What you need to do
The expected answer is the set of lines in the data below between the line holding "- p5: g01 gains" and the line holding "T3 is wanted.", inclusive, written out exactly.

Source data
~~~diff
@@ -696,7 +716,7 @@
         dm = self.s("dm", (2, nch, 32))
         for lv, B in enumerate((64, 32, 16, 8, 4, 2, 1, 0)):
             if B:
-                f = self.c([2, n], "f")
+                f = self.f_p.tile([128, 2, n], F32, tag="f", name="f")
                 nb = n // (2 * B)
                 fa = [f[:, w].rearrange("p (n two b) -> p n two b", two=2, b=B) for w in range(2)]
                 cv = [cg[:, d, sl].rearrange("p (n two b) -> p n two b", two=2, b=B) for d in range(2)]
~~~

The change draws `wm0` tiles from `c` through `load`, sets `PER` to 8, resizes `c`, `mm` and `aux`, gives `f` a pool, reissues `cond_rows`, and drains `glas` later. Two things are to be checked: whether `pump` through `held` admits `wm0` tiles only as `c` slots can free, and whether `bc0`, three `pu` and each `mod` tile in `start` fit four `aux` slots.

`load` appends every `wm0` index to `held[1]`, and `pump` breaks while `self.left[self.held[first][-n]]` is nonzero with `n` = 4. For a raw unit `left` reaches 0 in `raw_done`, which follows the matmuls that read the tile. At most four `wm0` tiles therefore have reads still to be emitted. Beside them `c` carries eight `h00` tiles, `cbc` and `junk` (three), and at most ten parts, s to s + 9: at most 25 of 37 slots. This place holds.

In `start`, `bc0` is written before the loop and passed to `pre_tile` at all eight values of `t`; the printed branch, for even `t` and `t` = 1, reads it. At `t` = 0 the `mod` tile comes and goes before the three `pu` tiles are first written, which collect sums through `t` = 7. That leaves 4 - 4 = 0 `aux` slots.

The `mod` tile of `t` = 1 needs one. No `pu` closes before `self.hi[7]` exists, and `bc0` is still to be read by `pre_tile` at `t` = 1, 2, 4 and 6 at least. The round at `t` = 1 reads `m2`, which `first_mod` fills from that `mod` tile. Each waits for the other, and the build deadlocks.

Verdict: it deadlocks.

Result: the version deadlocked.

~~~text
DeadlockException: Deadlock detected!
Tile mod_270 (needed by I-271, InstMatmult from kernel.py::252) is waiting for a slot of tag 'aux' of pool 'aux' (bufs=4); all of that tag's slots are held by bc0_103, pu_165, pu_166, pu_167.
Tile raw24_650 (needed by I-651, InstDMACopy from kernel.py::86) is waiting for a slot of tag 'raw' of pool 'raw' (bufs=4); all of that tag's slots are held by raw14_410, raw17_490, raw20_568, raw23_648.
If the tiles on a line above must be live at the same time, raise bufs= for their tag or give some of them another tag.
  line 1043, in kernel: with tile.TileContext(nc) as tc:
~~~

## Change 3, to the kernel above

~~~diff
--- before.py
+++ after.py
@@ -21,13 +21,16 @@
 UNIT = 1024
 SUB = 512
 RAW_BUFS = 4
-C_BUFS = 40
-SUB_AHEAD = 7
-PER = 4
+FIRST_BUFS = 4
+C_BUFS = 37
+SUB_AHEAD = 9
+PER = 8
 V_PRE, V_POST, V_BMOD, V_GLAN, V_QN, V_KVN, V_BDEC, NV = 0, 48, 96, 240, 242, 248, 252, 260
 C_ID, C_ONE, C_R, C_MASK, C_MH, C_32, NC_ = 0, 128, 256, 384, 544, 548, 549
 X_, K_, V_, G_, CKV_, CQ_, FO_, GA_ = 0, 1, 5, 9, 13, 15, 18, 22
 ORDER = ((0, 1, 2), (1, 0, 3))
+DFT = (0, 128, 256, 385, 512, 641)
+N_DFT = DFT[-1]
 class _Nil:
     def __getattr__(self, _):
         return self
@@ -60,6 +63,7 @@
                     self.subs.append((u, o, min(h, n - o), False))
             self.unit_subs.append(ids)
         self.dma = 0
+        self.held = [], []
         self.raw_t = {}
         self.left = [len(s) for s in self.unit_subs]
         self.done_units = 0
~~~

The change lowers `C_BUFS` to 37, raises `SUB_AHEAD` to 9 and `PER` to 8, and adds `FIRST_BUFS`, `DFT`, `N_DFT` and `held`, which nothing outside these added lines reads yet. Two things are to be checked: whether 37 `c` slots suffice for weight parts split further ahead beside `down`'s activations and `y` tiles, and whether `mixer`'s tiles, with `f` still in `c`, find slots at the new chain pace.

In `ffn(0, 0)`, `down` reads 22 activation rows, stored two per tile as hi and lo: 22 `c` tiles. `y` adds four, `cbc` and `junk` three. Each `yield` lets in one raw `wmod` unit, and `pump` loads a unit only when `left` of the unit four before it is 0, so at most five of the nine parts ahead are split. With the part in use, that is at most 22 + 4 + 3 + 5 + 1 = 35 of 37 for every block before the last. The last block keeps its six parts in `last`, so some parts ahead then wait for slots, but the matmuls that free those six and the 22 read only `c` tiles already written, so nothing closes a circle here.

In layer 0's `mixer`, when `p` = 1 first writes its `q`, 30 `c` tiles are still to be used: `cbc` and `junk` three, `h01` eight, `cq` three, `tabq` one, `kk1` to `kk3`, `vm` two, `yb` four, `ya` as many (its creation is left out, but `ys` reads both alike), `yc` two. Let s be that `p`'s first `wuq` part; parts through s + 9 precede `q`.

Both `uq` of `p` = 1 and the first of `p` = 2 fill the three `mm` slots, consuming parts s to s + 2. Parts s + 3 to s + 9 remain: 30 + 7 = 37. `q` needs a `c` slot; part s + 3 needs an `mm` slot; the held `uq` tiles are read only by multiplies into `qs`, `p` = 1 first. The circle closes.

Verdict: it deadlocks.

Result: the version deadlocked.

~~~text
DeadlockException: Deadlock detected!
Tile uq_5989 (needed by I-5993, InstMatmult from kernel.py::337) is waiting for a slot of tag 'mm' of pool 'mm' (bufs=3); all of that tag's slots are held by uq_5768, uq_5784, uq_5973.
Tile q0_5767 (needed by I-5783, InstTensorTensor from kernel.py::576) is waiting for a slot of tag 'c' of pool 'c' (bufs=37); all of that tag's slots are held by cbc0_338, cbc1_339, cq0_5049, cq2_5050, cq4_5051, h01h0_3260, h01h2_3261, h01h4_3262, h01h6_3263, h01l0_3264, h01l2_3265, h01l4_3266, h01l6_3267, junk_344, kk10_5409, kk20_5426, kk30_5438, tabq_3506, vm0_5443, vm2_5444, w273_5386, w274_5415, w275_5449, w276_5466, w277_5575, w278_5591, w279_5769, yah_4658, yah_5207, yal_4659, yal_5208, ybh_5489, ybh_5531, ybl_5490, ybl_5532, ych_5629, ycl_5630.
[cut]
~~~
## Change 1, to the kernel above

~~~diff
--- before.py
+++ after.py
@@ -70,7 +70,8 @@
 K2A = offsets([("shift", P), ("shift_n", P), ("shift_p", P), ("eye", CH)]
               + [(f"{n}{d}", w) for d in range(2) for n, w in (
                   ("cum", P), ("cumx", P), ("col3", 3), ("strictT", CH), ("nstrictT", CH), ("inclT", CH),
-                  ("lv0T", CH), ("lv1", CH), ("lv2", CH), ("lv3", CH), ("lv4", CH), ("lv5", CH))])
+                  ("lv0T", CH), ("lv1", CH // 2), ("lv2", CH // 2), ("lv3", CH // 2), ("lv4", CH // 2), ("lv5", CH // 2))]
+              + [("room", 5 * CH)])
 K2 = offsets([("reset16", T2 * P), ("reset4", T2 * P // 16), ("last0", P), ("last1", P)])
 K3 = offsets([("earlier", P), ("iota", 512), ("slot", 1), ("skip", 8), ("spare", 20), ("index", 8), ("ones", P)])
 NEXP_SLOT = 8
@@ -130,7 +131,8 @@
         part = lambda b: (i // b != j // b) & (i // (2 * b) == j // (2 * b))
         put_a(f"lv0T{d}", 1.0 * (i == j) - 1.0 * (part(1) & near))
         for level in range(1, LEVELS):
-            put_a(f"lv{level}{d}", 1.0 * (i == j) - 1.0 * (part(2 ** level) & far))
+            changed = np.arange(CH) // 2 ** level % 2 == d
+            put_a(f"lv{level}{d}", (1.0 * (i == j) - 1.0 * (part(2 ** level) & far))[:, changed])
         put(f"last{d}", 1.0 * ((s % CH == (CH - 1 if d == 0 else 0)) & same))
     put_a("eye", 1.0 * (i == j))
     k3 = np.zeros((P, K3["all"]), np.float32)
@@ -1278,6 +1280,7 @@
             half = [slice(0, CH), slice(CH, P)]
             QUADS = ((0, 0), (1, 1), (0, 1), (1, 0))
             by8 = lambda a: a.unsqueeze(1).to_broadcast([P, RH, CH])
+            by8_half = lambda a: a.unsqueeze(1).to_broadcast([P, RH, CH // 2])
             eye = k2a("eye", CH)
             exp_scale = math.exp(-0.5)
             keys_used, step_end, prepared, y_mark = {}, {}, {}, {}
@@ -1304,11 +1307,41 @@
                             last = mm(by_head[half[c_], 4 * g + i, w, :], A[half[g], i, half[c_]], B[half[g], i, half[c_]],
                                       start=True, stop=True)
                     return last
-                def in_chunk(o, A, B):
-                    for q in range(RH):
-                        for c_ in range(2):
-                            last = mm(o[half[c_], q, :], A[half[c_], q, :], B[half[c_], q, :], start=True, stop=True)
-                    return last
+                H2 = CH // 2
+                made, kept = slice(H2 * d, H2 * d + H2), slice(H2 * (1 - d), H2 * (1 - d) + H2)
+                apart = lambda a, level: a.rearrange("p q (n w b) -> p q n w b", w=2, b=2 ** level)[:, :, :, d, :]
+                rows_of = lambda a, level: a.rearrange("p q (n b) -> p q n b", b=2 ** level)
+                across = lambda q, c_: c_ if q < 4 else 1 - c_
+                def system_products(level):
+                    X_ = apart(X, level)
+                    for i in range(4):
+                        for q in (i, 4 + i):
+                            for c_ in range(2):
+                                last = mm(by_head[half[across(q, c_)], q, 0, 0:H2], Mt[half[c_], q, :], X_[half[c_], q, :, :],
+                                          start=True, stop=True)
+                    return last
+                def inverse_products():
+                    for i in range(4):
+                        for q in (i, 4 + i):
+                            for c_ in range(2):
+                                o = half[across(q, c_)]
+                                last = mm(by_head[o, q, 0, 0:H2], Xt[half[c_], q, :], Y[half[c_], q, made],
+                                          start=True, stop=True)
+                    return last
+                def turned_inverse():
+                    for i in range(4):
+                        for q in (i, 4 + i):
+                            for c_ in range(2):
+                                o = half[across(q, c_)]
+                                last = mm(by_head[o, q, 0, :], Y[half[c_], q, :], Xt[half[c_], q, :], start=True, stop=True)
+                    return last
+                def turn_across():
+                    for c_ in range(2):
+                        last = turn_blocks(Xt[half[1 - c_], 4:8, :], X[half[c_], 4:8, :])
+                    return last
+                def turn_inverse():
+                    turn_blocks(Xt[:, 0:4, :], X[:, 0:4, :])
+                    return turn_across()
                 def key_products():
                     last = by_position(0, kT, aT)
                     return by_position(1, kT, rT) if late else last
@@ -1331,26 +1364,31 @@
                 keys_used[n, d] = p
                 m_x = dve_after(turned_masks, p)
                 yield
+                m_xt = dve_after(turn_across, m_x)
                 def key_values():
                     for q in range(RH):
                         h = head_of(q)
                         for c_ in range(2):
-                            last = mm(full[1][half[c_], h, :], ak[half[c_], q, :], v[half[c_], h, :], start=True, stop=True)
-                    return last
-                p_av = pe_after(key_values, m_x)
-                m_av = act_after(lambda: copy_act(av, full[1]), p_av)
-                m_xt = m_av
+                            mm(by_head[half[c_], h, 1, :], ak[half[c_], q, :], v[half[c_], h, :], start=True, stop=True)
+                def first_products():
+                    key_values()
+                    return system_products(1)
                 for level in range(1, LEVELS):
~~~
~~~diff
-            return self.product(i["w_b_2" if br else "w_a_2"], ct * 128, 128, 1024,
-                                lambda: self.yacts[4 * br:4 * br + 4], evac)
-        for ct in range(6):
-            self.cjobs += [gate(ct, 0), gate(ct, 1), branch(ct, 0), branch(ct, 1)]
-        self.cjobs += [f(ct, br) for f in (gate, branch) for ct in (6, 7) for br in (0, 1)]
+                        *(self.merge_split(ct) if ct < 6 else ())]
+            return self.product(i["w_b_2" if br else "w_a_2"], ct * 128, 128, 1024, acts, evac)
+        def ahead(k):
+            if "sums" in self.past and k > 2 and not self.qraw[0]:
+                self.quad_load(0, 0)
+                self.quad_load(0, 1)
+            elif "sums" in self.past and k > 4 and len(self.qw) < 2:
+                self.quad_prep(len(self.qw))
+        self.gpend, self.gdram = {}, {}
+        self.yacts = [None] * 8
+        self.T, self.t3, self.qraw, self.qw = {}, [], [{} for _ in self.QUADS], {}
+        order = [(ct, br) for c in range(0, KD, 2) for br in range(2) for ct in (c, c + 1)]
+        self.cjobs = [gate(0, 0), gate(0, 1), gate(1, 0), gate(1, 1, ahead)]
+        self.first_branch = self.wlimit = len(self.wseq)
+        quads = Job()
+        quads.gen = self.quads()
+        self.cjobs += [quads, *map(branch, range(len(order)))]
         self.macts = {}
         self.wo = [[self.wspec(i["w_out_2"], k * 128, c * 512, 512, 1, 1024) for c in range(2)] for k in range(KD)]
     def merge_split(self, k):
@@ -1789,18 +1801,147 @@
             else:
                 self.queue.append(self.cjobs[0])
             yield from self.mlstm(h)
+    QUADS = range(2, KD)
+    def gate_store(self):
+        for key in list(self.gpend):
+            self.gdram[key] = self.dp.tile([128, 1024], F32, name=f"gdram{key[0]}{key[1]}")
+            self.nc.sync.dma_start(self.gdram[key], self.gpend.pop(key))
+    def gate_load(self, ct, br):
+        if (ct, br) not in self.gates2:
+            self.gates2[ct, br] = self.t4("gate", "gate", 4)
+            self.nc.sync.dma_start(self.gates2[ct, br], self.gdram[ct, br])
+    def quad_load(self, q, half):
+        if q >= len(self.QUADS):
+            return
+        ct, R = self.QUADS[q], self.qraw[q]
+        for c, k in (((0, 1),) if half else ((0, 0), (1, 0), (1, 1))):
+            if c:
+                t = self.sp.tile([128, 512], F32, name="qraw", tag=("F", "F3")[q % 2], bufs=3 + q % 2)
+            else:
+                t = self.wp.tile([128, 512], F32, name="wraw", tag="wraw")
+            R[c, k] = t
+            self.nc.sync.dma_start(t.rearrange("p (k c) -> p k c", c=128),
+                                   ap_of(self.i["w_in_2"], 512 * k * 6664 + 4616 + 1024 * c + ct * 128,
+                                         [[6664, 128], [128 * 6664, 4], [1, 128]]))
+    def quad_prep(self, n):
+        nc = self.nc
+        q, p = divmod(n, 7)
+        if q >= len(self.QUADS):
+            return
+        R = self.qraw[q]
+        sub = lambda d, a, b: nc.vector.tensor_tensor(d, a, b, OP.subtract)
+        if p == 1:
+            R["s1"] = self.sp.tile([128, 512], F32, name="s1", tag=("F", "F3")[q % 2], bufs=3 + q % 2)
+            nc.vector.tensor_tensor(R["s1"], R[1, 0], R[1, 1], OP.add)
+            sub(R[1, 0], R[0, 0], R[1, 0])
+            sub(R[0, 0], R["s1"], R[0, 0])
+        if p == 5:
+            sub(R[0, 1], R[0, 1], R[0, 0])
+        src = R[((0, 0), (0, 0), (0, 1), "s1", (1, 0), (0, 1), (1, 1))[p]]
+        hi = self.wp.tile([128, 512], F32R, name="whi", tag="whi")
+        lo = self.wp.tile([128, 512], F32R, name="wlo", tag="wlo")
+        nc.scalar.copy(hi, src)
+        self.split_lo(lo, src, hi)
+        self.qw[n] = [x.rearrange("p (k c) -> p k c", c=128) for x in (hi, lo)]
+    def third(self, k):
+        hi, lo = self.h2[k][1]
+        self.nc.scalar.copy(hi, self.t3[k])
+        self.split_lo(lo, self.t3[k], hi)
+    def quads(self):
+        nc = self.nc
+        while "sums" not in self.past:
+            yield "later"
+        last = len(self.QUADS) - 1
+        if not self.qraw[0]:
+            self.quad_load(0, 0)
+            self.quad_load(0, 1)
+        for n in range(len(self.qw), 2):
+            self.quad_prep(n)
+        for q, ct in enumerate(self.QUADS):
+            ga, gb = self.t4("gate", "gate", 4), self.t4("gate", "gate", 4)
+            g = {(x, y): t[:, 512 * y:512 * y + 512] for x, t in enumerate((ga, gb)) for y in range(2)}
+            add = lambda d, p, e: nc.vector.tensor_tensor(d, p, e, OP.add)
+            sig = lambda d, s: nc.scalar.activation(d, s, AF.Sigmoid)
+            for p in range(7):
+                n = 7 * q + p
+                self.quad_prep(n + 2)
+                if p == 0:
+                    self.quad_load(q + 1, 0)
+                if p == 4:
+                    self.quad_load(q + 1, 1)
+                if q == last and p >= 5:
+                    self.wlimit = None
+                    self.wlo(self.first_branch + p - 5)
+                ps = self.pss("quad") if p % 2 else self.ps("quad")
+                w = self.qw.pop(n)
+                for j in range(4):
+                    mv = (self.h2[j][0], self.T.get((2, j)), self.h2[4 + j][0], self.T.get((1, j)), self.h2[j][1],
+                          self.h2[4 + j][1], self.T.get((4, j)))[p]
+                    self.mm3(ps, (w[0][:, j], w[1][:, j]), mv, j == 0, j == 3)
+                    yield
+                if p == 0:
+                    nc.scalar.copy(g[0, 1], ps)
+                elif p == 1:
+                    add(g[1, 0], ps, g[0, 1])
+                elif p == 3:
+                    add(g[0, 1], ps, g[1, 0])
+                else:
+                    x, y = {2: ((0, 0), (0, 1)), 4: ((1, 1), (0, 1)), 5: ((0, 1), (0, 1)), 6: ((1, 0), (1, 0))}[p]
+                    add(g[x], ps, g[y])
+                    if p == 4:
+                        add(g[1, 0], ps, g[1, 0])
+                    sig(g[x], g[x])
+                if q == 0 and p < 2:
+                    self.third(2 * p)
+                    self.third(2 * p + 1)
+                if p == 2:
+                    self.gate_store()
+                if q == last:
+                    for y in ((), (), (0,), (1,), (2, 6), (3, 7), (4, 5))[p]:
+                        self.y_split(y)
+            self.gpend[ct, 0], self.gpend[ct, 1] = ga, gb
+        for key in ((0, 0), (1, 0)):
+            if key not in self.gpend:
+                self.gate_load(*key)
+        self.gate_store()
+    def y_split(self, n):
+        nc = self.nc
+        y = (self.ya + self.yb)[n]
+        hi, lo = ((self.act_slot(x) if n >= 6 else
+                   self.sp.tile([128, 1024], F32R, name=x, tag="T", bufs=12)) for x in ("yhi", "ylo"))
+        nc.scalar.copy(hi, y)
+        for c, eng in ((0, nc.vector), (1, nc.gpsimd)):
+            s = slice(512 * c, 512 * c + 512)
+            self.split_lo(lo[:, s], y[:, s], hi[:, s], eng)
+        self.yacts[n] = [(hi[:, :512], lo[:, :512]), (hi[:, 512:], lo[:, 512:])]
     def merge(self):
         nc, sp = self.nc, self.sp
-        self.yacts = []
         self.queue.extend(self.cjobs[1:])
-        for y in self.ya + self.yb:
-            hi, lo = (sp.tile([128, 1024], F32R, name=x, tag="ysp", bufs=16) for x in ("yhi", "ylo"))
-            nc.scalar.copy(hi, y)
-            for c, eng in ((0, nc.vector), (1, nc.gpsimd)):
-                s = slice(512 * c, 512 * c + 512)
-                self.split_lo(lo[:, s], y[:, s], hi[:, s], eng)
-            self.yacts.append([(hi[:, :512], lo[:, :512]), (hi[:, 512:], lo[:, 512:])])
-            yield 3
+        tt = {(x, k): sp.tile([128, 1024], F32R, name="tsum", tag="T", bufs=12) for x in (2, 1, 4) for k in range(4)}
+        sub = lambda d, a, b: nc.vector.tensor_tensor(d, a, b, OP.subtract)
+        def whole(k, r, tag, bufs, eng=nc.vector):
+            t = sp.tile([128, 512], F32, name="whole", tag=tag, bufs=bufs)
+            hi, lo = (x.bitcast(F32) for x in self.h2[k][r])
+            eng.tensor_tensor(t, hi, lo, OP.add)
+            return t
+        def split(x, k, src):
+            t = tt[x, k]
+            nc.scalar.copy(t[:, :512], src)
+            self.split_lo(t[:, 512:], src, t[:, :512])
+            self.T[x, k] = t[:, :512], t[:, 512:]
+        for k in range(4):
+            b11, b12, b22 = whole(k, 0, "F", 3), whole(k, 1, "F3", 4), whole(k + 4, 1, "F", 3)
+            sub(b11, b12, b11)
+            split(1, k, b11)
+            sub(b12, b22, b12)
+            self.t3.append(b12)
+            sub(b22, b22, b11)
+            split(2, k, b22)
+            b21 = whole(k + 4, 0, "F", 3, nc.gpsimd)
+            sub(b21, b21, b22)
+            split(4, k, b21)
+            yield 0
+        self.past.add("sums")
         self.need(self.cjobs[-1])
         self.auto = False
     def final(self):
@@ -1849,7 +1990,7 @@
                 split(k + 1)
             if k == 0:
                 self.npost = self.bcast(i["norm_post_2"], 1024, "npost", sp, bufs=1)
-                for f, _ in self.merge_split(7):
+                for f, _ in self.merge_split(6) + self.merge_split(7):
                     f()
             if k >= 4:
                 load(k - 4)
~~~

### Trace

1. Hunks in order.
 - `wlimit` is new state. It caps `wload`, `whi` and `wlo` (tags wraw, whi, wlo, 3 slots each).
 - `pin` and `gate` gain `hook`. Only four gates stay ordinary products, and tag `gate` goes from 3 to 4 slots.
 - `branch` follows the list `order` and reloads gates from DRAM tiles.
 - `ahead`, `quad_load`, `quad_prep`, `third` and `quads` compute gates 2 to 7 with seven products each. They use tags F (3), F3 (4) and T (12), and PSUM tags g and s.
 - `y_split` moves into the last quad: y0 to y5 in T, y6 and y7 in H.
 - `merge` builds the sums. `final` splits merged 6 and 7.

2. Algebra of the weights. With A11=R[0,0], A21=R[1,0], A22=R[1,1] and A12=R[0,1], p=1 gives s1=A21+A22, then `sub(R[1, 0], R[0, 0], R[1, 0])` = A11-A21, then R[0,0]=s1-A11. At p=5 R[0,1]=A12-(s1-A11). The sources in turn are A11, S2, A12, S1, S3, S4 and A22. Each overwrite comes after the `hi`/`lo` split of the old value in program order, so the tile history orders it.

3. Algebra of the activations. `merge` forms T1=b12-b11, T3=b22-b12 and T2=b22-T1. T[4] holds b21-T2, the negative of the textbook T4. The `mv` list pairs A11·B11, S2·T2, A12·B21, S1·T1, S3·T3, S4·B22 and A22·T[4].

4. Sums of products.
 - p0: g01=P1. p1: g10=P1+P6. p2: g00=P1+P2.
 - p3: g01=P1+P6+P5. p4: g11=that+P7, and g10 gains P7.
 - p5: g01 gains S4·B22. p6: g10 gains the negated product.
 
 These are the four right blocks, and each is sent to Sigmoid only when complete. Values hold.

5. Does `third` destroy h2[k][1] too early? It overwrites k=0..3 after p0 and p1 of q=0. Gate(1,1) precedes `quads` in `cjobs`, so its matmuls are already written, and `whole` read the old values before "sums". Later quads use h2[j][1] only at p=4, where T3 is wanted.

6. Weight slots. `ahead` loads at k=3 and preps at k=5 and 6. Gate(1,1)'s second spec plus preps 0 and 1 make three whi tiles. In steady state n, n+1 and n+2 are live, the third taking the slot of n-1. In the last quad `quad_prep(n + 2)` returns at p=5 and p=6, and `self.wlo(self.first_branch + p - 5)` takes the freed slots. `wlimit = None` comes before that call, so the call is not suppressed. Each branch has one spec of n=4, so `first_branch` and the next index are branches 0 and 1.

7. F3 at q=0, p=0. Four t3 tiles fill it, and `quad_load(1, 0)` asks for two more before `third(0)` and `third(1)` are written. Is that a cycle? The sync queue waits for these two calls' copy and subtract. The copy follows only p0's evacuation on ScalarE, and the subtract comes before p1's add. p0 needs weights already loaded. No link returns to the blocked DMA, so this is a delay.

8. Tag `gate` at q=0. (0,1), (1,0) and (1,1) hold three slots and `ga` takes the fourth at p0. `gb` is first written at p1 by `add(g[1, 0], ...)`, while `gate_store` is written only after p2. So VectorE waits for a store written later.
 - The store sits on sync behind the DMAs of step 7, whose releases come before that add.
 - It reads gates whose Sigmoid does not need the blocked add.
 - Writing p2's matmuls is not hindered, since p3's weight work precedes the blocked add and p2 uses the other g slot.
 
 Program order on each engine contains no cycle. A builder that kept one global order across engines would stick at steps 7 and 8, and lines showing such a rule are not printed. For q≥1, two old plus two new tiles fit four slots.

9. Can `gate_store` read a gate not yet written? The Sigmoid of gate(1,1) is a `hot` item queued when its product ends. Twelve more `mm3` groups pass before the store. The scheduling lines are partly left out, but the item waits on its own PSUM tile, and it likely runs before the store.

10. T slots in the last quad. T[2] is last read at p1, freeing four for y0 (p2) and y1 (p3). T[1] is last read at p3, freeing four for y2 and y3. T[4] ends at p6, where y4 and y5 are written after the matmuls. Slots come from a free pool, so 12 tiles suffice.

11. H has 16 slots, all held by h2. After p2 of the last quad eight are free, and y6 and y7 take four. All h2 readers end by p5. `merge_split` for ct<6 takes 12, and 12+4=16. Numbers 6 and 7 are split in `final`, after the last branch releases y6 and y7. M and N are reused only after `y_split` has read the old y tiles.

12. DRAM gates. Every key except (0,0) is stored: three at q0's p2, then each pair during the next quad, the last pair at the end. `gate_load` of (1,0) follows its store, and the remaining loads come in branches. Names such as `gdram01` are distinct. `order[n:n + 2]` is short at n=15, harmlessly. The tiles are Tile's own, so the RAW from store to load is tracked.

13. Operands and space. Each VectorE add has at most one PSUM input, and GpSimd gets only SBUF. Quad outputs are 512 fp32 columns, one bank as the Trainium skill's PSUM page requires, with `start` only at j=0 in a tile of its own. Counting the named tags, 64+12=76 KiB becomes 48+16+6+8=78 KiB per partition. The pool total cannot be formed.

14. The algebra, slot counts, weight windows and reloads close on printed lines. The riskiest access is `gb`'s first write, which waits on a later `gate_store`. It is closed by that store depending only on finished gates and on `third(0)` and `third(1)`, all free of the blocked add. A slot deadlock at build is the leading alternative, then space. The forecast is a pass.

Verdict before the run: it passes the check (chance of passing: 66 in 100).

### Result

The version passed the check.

Result of this exercise
 - p5: g01 gains S4·B22. p6: g10 gains the negated product.
 
 These are the four right blocks, and each is sent to Sigmoid only when complete. Values hold.

5. Does `third` destroy h2[k][1] too early? It overwrites k=0..3 after p0 and p1 of q=0. Gate(1,1) precedes `quads` in `cjobs`, so its matmuls are already written, and `whole` read the old values before "sums". Later quads use h2[j][1] only at p=4, where T3 is wanted.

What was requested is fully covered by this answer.